[[ Material for this exercise open ]]
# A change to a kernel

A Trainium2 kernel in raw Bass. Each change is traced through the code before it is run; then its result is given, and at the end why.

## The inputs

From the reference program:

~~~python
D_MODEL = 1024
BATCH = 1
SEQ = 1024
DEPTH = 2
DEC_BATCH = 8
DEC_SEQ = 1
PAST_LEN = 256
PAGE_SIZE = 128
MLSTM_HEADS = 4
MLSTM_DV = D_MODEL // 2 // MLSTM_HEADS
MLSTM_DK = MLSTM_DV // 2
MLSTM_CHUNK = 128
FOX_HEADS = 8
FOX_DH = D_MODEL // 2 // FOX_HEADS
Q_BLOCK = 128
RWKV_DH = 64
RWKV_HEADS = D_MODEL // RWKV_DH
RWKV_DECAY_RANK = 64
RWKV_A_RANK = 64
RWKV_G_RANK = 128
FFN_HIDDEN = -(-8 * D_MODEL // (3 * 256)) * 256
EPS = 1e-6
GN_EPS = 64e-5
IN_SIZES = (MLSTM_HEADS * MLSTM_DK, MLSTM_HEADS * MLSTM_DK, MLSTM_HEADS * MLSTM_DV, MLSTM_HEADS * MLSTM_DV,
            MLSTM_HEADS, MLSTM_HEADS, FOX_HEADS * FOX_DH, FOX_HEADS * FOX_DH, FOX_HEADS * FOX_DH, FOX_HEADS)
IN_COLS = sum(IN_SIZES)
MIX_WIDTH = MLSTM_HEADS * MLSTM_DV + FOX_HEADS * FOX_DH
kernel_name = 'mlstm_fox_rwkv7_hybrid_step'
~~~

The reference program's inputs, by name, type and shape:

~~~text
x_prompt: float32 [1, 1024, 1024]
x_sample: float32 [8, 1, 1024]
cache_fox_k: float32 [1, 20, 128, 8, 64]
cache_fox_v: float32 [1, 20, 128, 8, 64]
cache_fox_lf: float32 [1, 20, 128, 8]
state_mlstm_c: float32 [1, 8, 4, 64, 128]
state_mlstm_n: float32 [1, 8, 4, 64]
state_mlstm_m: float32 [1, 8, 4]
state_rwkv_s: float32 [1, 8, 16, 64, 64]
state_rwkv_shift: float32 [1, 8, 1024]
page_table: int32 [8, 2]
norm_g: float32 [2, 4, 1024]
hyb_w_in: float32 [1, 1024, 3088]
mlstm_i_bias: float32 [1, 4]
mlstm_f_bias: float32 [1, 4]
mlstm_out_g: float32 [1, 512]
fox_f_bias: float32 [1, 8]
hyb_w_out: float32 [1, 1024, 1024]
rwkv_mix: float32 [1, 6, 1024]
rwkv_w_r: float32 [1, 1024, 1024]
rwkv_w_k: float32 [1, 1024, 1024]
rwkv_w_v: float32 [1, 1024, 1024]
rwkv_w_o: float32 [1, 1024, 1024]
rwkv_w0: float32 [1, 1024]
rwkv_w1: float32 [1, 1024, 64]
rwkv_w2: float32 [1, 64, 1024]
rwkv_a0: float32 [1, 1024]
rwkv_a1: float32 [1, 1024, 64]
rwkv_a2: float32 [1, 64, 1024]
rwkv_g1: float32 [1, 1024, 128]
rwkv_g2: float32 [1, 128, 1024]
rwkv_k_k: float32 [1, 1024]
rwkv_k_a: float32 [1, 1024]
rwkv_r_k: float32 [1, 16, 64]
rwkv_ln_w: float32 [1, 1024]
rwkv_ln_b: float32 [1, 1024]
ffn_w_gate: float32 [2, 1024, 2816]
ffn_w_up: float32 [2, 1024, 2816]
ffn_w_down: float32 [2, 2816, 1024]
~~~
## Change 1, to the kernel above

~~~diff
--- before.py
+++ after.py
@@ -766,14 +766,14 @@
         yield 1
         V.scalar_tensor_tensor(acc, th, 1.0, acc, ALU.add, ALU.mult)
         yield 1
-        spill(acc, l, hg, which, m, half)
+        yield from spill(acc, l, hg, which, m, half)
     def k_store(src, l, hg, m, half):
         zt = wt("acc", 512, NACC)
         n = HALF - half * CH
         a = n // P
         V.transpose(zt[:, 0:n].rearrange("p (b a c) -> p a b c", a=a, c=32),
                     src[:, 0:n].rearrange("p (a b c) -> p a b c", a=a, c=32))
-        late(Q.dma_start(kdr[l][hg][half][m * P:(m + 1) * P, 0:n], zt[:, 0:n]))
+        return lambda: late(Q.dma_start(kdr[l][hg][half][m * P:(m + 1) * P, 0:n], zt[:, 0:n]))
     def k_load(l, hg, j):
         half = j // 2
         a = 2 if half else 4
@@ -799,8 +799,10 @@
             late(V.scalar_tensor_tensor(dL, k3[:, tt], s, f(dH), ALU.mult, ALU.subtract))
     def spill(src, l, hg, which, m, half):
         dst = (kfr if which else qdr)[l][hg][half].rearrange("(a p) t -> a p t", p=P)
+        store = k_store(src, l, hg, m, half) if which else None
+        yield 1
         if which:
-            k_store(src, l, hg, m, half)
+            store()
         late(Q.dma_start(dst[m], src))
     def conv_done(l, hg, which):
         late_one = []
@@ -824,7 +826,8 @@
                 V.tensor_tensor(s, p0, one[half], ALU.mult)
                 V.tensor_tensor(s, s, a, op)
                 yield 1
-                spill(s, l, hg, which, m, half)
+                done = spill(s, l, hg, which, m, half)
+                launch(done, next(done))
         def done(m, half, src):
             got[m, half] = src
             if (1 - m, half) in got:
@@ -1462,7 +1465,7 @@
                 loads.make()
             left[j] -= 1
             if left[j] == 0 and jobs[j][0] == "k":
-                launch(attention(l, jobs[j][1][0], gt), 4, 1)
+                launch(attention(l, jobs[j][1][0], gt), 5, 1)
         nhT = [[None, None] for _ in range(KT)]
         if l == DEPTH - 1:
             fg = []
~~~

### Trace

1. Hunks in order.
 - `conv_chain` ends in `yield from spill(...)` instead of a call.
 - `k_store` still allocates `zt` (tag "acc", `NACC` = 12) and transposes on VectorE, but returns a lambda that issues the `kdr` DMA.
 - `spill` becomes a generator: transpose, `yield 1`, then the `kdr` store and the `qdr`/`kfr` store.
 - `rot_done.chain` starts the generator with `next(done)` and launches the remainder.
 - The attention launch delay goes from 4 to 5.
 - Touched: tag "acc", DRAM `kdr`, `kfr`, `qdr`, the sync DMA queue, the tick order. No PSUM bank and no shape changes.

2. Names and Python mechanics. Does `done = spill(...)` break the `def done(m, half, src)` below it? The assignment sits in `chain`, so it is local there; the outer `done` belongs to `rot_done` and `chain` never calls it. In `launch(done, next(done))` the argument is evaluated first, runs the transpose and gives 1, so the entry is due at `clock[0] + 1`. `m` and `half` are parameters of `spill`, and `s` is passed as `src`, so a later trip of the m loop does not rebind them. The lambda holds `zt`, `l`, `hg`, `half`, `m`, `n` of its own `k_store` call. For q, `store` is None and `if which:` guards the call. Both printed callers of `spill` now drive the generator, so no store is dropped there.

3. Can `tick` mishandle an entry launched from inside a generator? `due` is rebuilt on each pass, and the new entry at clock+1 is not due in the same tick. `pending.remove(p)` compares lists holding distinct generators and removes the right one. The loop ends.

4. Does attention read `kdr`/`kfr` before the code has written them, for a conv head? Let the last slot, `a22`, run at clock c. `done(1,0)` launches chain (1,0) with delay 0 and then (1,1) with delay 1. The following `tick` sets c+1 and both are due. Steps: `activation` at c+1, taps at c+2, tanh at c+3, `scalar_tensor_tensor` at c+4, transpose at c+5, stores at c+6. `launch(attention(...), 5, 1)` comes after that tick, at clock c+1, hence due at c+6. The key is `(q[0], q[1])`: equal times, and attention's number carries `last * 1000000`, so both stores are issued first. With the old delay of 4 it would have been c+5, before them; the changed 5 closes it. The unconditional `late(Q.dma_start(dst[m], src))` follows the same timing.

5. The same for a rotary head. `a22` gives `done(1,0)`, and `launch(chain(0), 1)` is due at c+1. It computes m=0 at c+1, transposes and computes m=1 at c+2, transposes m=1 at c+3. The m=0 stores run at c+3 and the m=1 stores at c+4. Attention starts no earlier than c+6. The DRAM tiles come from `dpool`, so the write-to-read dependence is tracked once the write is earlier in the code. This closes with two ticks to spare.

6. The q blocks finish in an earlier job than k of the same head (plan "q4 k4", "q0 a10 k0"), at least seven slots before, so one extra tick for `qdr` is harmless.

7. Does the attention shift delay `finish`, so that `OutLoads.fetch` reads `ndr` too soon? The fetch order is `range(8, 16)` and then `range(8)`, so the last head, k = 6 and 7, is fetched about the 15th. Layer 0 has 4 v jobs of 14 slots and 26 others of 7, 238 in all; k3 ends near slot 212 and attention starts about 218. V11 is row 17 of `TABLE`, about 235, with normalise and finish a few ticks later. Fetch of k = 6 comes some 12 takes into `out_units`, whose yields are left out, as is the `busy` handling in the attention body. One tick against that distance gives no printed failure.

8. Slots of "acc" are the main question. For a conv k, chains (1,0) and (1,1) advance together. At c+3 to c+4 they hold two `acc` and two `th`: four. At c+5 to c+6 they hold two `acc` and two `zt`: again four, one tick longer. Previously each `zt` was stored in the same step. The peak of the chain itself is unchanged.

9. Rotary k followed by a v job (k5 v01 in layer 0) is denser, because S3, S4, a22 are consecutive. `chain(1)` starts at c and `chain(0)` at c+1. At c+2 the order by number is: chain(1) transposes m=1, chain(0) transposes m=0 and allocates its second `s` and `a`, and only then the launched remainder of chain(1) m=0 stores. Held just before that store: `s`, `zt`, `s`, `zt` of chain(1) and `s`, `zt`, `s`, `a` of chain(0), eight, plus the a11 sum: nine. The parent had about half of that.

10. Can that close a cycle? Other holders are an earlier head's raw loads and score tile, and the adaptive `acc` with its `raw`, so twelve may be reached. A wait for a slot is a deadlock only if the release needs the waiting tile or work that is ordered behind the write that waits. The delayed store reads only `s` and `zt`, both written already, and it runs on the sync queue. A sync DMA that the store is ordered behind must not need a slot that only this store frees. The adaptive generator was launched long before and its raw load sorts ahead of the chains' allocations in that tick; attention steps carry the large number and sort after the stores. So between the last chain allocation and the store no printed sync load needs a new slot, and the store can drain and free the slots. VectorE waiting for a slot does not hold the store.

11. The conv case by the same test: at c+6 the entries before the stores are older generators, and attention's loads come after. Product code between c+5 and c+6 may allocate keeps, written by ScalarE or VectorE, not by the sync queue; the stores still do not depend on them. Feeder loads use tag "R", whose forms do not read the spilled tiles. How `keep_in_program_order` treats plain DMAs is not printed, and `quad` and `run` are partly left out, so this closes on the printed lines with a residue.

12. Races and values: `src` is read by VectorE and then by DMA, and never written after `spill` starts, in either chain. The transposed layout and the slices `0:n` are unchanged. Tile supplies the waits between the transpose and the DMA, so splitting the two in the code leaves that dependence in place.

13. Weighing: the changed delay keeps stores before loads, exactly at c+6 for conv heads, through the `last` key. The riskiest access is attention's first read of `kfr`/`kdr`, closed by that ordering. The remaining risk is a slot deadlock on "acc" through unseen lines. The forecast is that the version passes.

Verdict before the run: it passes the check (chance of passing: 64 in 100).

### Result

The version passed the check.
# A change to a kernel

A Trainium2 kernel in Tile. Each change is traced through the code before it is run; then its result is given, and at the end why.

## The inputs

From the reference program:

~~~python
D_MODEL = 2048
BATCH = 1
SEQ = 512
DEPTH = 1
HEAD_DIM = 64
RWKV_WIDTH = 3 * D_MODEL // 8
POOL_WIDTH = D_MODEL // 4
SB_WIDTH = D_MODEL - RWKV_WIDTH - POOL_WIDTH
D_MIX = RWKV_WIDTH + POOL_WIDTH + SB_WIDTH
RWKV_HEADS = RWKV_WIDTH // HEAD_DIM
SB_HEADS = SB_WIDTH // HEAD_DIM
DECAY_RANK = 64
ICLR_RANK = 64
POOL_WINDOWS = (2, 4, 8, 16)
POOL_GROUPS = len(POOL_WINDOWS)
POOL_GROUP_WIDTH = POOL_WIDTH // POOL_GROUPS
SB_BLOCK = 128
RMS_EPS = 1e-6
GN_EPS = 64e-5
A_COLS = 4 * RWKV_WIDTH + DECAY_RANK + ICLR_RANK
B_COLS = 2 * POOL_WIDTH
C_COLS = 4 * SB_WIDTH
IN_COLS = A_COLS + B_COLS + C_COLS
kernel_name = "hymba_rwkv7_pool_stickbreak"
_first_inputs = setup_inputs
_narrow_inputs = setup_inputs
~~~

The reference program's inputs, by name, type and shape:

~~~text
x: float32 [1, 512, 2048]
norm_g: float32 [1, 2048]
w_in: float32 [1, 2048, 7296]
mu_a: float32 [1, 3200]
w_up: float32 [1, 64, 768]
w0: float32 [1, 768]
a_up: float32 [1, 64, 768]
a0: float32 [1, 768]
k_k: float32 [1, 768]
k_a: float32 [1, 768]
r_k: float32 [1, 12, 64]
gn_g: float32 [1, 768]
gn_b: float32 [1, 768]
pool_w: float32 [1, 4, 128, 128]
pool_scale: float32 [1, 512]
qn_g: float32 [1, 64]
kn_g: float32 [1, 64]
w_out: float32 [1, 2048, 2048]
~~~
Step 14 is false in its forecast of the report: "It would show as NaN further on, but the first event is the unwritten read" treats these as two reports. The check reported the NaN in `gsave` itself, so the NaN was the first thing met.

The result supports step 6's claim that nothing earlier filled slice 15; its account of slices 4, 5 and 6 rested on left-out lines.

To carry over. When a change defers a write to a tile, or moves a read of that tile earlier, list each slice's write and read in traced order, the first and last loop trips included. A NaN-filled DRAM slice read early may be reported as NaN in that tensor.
[[ Material for this exercise closed ]]
[Exercise] Considering only lines that hold the word "itself", work out how many appear in the listing above and give that number only.

[Task answer] 2